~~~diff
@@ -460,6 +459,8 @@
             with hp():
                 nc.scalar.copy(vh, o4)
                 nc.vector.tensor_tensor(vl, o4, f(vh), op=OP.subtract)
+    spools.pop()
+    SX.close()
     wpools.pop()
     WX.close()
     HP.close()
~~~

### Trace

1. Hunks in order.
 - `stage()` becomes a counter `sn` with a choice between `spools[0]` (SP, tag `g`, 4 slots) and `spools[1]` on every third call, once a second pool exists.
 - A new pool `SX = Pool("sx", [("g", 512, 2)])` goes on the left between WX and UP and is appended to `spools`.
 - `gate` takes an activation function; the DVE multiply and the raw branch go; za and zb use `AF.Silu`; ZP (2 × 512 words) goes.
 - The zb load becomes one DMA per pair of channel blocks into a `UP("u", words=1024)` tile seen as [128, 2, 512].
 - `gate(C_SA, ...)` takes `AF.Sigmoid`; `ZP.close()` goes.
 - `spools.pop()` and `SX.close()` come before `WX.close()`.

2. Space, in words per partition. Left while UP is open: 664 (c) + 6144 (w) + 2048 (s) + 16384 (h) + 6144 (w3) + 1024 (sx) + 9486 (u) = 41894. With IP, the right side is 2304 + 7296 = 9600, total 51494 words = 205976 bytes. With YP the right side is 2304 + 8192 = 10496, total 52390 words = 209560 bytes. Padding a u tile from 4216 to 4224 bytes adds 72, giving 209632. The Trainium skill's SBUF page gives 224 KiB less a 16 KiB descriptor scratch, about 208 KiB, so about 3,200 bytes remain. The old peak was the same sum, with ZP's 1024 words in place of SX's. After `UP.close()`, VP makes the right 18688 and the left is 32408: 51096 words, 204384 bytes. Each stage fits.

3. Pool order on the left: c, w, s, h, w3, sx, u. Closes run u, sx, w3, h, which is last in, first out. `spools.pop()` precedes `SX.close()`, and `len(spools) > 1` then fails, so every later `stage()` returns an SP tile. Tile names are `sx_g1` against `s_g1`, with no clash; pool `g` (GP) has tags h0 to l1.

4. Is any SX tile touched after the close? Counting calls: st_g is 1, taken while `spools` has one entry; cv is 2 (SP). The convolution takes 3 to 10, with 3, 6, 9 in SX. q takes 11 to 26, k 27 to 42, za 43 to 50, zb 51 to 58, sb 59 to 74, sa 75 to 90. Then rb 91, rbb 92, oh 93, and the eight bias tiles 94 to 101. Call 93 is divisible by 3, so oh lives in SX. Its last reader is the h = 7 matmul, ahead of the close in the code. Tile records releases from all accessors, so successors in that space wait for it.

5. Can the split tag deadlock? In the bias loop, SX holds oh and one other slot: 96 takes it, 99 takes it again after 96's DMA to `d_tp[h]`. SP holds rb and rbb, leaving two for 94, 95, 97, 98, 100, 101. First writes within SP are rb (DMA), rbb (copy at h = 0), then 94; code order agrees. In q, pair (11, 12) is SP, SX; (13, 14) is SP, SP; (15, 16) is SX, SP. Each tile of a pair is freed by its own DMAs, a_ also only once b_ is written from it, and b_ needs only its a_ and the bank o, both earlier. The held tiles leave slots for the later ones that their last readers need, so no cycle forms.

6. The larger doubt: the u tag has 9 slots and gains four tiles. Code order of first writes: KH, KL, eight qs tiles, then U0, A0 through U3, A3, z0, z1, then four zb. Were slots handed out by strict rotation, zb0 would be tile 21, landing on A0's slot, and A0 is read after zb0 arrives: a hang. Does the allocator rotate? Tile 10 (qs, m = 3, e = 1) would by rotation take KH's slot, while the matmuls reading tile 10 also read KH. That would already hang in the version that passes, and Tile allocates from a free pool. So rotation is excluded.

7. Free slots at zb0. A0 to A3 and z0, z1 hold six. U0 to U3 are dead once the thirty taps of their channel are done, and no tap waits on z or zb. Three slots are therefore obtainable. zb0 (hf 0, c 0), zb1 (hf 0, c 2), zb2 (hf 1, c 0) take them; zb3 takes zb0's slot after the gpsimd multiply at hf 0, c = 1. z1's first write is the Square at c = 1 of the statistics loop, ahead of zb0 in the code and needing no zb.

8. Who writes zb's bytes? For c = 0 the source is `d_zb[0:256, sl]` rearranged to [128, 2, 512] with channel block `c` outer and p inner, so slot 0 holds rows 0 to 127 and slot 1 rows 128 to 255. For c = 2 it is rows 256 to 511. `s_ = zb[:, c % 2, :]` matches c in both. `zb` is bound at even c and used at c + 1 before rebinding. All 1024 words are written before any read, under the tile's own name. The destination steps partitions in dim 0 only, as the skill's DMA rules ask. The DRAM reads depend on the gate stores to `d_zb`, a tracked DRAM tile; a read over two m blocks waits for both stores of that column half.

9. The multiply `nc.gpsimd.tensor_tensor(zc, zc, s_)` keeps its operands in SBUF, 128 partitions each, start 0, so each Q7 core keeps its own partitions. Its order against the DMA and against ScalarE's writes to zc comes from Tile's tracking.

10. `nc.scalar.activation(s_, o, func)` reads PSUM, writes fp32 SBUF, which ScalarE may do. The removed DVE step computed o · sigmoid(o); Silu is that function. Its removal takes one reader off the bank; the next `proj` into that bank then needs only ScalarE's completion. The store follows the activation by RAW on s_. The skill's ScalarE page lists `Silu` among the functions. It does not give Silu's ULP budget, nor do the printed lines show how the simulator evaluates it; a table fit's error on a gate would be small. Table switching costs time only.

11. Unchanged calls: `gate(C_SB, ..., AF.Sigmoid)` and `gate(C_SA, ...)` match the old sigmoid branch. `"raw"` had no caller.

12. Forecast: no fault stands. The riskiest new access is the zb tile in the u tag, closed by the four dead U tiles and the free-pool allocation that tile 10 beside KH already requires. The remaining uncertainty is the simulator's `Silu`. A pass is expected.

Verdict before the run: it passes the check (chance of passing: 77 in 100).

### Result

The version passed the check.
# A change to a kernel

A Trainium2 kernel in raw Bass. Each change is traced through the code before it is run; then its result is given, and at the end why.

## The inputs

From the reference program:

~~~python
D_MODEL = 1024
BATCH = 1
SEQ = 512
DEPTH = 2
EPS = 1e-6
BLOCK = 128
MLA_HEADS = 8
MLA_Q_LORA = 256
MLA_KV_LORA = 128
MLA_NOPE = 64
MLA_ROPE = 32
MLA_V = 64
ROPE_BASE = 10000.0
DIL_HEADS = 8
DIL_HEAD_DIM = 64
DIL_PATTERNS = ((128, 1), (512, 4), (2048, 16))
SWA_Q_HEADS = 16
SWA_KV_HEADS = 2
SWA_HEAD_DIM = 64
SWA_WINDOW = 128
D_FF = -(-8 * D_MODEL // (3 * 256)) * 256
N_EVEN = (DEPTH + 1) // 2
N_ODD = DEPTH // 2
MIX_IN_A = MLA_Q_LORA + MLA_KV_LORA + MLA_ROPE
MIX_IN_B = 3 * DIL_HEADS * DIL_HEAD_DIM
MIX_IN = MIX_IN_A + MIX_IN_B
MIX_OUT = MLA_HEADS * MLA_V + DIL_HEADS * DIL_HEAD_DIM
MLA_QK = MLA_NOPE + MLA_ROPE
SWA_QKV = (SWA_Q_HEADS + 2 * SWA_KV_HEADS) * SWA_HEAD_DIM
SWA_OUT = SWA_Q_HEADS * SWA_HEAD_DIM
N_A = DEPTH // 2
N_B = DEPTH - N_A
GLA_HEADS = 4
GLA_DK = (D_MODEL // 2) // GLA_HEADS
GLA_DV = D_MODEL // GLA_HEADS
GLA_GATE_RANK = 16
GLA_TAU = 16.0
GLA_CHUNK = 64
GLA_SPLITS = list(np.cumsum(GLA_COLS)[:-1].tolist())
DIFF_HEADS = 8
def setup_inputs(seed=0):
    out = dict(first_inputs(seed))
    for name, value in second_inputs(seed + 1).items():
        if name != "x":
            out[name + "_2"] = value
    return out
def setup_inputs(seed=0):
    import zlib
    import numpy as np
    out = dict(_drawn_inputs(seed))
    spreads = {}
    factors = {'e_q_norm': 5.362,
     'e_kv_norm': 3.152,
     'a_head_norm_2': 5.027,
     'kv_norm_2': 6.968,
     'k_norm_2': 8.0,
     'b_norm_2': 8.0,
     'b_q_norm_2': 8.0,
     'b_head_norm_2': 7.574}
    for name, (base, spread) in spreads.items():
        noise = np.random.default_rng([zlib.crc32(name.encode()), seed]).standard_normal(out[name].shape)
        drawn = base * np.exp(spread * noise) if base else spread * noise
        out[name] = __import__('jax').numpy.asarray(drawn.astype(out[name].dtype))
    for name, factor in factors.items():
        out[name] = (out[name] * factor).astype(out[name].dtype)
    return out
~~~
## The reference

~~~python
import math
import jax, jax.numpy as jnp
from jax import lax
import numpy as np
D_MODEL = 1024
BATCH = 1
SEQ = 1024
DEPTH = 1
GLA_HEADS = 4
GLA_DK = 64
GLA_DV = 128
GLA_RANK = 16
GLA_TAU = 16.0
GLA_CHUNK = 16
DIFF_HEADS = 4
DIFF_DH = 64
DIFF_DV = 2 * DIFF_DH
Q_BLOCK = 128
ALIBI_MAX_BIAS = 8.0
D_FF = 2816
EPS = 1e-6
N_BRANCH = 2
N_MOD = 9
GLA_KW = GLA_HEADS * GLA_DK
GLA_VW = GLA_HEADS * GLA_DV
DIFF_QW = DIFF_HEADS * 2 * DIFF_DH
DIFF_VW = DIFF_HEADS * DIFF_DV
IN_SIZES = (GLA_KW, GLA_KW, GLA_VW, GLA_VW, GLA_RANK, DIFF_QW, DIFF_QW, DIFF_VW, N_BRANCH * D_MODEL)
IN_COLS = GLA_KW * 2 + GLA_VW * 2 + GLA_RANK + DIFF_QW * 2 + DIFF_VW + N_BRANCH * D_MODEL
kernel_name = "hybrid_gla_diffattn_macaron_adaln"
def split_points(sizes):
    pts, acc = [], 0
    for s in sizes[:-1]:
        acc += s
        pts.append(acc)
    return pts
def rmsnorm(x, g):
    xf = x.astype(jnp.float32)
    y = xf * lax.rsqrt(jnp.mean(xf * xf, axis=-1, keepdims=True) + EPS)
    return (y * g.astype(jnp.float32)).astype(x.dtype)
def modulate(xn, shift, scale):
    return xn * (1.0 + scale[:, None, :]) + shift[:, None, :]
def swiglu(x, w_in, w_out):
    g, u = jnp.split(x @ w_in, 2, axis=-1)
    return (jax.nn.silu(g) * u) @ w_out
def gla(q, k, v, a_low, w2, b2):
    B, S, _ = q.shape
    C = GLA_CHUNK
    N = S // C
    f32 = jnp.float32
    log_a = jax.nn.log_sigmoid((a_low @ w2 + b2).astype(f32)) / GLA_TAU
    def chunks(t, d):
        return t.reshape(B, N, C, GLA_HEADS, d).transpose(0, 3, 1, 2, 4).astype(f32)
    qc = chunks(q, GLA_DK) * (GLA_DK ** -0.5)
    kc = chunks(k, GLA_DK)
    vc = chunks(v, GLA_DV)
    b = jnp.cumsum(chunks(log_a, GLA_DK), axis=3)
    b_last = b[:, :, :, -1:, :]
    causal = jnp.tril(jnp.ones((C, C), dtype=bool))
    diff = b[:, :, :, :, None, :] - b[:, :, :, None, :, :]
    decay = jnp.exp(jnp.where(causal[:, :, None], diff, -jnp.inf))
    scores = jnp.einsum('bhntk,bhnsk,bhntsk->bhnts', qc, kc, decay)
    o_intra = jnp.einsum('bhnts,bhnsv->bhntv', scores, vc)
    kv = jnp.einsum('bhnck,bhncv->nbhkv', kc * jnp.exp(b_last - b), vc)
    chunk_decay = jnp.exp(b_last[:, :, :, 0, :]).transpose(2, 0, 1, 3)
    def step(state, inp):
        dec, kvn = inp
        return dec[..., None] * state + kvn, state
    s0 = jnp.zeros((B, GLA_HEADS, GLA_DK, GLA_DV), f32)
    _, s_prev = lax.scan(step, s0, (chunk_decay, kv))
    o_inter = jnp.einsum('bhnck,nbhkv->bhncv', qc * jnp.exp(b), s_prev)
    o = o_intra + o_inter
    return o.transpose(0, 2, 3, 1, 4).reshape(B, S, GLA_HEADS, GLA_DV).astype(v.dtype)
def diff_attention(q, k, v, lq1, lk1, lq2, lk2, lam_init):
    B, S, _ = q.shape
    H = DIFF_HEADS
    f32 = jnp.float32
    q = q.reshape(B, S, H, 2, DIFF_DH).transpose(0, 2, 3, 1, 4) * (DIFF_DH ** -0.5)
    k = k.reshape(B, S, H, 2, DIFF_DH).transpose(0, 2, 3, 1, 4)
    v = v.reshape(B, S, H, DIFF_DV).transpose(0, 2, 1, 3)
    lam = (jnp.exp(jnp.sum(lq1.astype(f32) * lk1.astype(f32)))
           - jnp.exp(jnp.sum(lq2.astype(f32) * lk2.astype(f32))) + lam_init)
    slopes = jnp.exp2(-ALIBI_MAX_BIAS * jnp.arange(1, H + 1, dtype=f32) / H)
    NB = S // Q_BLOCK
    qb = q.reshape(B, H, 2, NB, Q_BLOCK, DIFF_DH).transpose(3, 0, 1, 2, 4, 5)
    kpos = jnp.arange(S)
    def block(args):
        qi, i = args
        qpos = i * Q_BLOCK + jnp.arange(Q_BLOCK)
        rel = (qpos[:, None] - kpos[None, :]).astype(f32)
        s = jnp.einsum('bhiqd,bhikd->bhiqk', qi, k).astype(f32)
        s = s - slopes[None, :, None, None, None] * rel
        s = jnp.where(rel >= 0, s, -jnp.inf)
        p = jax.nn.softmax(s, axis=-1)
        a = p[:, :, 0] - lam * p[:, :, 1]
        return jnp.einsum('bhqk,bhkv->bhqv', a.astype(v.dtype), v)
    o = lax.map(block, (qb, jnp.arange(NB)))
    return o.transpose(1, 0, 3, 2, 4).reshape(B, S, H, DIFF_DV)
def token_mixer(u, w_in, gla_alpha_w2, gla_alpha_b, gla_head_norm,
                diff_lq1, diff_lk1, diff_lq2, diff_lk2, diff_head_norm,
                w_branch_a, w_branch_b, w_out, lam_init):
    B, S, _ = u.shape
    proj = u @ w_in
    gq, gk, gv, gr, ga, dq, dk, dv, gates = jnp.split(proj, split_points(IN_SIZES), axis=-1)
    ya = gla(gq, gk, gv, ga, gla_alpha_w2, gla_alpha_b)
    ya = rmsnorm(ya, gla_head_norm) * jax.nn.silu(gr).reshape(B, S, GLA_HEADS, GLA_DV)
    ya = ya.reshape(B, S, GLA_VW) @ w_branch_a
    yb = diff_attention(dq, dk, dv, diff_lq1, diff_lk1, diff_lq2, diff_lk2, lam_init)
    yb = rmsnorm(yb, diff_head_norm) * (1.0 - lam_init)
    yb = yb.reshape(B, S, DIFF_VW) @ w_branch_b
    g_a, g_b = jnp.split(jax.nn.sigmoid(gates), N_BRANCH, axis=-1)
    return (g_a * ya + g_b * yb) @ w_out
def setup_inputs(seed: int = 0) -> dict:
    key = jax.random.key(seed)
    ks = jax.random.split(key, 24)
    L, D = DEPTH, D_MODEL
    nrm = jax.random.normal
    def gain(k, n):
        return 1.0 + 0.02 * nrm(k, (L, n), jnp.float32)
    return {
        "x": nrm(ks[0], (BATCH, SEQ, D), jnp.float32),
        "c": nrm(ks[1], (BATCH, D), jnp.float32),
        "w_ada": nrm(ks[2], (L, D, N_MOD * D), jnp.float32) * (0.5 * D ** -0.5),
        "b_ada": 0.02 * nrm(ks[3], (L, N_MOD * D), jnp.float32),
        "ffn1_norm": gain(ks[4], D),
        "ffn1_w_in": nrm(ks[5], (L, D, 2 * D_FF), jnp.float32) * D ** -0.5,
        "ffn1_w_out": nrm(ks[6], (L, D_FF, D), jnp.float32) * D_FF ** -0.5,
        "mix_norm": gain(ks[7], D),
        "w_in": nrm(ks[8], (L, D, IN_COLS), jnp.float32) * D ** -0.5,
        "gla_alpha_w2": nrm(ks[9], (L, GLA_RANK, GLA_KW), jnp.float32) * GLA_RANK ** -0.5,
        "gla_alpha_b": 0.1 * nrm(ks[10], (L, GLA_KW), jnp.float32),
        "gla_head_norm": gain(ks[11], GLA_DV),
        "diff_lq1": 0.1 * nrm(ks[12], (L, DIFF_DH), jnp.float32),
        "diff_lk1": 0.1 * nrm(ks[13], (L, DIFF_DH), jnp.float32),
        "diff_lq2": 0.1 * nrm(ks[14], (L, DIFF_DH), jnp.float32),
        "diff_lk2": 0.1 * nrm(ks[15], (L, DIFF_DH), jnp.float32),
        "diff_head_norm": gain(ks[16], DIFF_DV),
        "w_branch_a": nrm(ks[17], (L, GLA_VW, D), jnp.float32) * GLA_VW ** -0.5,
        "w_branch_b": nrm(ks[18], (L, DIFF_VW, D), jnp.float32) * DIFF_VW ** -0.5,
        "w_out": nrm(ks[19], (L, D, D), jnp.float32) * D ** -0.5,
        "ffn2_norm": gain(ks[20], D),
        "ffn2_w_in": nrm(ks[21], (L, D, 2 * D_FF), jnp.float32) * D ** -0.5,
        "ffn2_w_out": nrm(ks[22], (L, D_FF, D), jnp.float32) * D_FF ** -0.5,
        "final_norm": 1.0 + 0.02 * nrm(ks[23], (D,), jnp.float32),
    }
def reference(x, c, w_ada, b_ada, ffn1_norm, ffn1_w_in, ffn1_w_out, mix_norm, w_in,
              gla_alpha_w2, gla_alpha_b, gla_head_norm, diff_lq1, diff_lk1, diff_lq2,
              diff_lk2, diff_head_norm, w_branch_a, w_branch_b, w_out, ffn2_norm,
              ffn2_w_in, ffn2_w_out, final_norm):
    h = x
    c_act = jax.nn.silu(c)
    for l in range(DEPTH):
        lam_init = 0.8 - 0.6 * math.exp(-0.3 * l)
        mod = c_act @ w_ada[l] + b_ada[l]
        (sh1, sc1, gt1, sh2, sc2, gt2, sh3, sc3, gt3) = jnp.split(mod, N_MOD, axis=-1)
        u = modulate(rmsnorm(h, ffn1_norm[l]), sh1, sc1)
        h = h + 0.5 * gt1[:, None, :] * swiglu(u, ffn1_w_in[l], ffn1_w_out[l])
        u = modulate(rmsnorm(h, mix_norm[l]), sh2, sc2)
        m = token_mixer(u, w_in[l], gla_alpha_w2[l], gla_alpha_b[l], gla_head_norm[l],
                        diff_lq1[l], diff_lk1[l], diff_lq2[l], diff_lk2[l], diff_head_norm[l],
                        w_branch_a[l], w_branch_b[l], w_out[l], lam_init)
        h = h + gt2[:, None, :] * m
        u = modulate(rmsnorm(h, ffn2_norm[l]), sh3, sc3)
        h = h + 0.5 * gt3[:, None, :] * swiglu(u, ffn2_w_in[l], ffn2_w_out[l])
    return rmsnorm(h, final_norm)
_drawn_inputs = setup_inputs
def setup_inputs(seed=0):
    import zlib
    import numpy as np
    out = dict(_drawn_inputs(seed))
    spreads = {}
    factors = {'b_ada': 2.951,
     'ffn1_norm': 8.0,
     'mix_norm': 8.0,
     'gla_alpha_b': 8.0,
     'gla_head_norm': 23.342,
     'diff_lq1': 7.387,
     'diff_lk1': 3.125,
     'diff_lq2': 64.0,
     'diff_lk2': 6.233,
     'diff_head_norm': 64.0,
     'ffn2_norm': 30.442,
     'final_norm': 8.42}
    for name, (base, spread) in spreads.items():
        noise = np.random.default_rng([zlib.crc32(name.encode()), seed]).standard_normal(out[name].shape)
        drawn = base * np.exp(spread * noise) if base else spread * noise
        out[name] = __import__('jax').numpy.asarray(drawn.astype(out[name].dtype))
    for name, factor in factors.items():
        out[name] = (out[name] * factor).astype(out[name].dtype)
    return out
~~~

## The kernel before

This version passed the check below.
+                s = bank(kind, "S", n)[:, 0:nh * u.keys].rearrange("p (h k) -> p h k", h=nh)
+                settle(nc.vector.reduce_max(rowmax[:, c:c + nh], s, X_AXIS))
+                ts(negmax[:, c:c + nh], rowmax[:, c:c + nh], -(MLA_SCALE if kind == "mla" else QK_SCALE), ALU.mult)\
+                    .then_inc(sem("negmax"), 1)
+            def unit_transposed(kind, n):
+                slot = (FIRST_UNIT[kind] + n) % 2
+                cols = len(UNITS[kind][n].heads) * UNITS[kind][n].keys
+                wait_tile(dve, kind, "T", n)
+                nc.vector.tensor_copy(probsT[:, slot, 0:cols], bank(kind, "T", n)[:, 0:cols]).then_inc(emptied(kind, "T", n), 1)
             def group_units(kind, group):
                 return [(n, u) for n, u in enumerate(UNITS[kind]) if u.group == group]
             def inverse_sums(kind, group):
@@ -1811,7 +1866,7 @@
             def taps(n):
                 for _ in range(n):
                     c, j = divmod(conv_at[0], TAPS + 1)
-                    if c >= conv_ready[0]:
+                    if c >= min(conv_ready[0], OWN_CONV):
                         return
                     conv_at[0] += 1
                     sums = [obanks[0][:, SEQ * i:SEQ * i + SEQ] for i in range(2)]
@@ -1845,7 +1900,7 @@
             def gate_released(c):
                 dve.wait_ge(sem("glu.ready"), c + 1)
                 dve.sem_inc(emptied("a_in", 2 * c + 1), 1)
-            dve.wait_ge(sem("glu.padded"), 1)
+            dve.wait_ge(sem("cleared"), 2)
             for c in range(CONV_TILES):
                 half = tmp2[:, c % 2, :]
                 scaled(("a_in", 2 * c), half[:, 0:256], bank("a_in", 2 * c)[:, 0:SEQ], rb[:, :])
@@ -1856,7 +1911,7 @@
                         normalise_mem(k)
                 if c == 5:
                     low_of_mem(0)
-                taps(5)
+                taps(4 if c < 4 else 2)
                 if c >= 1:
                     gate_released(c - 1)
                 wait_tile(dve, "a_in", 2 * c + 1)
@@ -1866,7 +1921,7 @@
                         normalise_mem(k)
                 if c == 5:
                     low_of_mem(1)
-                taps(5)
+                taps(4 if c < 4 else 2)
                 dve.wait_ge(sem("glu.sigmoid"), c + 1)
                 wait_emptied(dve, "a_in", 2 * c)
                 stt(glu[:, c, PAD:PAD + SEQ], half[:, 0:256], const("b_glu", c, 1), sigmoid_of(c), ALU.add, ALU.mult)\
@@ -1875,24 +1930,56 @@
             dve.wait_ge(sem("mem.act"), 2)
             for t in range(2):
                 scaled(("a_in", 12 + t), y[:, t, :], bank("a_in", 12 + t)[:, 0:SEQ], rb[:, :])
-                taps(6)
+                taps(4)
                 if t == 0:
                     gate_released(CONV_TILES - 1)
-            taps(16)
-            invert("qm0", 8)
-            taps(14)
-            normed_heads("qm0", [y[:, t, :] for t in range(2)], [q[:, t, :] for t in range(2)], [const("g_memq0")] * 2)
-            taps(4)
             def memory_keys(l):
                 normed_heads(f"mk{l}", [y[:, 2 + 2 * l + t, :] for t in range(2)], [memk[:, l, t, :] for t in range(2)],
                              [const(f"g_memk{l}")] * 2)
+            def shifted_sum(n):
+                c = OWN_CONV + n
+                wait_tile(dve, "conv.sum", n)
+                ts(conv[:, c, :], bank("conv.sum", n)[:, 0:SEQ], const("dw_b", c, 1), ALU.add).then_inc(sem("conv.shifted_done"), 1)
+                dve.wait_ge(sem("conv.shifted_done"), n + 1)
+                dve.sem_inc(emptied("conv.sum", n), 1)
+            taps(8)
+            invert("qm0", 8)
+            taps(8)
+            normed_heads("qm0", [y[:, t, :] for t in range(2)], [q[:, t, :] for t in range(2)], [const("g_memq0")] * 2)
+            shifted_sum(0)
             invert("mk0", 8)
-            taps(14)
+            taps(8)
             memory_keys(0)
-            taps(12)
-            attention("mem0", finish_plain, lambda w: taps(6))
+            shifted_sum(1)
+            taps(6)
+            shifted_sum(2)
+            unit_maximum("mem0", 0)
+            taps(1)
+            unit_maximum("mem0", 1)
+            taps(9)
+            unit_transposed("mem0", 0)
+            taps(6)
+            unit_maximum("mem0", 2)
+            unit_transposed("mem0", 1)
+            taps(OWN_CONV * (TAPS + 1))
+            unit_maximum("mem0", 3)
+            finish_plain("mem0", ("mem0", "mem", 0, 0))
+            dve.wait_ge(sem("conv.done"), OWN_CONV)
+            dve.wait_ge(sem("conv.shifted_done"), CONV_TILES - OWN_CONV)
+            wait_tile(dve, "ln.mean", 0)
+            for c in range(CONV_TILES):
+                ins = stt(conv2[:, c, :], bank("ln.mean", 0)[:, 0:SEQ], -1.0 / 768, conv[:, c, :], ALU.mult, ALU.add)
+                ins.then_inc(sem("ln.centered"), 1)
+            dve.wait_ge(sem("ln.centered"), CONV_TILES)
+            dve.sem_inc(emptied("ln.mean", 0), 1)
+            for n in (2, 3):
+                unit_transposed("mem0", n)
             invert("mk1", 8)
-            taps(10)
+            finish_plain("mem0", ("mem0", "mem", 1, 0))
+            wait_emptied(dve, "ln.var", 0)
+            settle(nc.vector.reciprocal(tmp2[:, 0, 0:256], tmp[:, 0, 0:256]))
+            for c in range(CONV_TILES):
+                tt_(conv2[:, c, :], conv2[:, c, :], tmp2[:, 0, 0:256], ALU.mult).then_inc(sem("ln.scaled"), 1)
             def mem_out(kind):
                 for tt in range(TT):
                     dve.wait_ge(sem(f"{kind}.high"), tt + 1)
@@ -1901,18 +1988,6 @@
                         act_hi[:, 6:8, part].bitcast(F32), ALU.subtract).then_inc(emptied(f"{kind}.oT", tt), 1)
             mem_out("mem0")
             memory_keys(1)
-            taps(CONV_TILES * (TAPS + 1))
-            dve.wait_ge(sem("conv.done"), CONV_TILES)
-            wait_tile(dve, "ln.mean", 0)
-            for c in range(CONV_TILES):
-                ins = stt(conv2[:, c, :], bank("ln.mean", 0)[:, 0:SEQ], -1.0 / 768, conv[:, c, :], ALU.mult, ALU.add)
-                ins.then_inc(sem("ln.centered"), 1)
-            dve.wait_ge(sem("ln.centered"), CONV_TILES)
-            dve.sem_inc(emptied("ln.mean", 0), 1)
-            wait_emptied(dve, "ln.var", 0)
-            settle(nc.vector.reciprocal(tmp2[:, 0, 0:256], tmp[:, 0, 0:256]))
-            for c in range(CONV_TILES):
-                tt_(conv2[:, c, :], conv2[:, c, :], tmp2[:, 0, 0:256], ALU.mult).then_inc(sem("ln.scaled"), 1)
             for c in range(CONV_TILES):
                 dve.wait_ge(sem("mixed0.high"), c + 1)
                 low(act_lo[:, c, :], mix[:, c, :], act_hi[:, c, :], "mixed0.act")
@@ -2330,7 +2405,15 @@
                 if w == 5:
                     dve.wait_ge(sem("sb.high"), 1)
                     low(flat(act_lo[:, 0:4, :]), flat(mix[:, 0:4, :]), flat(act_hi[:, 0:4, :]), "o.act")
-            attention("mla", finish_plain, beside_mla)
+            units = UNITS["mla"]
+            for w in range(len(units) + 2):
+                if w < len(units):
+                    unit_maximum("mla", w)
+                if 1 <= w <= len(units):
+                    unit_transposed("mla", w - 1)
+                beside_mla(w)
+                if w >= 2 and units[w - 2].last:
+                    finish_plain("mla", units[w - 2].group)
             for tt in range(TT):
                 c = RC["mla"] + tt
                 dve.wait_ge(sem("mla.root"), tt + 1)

▸ **Exercise directions**
Every line above from the line with "second pool exists." to the line with "- A new pool", inclusive, must be returned exactly; no other line belongs in the reply.

▸ **Response below**
 - `stage()` becomes a counter `sn` with a choice between `spools[0]` (SP, tag `g`, 4 slots) and `spools[1]` on every third call, once a second pool exists.
 - A new pool `SX = Pool("sx", [("g", 512, 2)])` goes on the left between WX and UP and is appended to `spools`.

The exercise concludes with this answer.